> **WHAT TO PRODUCE**
Go through the records and copy each line where the word "written" occurs.
= = = = = = =
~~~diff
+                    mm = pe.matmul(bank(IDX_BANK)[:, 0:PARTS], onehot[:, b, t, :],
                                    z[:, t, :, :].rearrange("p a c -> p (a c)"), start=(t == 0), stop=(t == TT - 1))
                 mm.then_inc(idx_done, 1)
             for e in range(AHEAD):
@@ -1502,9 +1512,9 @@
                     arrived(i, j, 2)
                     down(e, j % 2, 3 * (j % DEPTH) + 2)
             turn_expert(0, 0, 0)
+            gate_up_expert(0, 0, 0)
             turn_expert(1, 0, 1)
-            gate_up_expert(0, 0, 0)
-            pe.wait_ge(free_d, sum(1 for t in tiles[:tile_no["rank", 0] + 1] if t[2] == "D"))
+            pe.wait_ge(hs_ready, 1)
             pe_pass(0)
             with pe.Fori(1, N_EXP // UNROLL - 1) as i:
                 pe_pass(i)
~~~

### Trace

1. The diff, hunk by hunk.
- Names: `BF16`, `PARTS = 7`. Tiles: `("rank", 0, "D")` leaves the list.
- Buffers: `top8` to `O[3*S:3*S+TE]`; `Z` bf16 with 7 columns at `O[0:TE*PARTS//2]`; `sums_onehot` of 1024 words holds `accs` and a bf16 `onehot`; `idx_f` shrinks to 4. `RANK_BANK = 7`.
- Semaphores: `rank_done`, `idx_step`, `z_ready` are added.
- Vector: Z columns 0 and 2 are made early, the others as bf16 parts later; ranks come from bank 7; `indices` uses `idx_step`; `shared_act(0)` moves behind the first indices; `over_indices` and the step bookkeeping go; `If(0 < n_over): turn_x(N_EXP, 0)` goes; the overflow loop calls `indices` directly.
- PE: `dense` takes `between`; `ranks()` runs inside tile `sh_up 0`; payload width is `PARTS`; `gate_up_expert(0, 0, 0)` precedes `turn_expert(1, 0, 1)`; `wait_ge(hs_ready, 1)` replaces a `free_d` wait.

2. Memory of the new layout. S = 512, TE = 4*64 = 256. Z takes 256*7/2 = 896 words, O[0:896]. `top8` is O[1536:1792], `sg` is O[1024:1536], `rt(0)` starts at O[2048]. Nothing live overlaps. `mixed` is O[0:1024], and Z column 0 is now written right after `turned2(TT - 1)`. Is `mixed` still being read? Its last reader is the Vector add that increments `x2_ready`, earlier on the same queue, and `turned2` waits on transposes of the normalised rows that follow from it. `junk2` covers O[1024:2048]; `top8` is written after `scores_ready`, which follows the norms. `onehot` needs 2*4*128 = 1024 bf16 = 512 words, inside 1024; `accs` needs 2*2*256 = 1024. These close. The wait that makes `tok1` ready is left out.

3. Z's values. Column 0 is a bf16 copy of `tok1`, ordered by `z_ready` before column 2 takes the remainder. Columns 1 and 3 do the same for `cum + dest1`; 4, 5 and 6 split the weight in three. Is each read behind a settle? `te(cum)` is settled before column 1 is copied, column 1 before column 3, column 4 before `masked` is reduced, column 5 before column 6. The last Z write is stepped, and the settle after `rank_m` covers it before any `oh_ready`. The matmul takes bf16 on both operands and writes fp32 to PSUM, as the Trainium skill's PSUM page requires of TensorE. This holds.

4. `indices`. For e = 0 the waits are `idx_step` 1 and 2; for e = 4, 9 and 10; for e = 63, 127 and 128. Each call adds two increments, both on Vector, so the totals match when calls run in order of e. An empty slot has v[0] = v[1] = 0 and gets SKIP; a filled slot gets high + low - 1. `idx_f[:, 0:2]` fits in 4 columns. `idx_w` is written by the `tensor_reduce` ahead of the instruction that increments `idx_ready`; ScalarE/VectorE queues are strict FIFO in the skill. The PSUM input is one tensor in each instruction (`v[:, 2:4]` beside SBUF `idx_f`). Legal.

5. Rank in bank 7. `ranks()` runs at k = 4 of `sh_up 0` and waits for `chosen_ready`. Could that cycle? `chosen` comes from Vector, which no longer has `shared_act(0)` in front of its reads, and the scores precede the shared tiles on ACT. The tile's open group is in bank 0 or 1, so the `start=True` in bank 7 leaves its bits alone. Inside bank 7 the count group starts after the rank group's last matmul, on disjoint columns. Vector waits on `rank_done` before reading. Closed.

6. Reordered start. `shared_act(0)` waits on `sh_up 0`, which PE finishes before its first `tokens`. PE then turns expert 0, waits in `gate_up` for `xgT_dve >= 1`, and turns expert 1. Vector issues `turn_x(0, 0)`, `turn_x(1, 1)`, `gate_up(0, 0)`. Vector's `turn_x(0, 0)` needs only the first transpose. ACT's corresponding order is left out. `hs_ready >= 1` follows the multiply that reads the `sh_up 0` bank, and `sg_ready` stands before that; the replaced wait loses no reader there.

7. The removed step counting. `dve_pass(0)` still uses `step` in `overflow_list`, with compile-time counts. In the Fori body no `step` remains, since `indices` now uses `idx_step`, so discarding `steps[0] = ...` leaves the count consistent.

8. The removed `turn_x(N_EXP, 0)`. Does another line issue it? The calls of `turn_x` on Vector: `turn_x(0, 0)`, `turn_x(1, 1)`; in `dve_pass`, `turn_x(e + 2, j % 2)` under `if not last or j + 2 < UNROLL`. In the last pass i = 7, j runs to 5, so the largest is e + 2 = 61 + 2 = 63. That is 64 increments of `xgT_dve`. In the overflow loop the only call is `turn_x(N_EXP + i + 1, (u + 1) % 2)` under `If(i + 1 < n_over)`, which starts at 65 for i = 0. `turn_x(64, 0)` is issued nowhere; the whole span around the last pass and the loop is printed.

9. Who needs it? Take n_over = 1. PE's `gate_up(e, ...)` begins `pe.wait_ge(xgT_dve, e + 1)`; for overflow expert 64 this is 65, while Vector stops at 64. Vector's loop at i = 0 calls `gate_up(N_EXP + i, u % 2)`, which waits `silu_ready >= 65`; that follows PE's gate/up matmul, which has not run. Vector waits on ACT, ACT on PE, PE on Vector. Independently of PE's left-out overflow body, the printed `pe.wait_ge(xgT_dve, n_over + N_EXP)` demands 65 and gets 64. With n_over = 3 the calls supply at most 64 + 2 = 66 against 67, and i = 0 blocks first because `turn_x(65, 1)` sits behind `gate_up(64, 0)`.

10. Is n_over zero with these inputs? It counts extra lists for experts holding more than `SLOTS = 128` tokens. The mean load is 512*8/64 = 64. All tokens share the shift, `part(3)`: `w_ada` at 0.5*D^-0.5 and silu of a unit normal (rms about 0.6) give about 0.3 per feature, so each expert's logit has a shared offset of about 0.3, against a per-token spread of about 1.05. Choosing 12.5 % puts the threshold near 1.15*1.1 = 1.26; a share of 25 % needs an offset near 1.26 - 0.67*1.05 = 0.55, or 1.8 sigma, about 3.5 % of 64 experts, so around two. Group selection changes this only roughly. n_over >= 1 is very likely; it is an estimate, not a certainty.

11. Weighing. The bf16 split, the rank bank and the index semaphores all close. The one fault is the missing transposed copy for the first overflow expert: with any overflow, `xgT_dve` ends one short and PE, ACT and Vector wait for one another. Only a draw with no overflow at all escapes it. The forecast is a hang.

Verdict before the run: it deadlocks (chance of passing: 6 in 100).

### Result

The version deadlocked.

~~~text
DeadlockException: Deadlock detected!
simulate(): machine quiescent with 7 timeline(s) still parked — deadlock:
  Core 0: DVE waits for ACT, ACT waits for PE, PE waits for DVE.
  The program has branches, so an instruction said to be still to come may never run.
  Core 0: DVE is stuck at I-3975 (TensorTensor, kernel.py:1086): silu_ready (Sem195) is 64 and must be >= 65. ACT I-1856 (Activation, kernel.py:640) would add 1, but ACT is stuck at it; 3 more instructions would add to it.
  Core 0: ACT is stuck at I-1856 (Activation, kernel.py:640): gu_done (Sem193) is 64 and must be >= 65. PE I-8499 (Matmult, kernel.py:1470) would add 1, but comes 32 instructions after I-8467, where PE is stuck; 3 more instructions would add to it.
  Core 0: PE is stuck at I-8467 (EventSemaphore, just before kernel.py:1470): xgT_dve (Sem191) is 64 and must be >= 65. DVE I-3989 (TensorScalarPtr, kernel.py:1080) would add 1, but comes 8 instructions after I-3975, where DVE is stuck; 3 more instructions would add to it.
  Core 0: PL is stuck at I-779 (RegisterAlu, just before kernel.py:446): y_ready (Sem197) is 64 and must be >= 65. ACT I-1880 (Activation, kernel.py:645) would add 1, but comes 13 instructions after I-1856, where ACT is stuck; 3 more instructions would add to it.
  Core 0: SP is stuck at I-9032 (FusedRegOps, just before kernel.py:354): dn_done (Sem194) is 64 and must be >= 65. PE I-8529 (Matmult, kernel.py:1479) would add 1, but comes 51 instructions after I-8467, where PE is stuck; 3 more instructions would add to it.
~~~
= = = = = = =
> **YOUR RESPONSE**
2. Memory of the new layout. S = 512, TE = 4*64 = 256. Z takes 256*7/2 = 896 words, O[0:896]. `top8` is O[1536:1792], `sg` is O[1024:1536], `rt(0)` starts at O[2048]. Nothing live overlaps. `mixed` is O[0:1024], and Z column 0 is now written right after `turned2(TT - 1)`. Is `mixed` still being read? Its last reader is the Vector add that increments `x2_ready`, earlier on the same queue, and `turned2` waits on transposes of the normalised rows that follow from it. `junk2` covers O[1024:2048]; `top8` is written after `scores_ready`, which follows the norms. `onehot` needs 2*4*128 = 1024 bf16 = 512 words, inside 1024; `accs` needs 2*2*256 = 1024. These close. The wait that makes `tok1` ready is left out.
4. `indices`. For e = 0 the waits are `idx_step` 1 and 2; for e = 4, 9 and 10; for e = 63, 127 and 128. Each call adds two increments, both on Vector, so the totals match when calls run in order of e. An empty slot has v[0] = v[1] = 0 and gets SKIP; a filled slot gets high + low - 1. `idx_f[:, 0:2]` fits in 4 columns. `idx_w` is written by the `tensor_reduce` ahead of the instruction that increments `idx_ready`; ScalarE/VectorE queues are strict FIFO in the skill. The PSUM input is one tensor in each instruction (`v[:, 2:4]` beside SBUF `idx_f`). Legal.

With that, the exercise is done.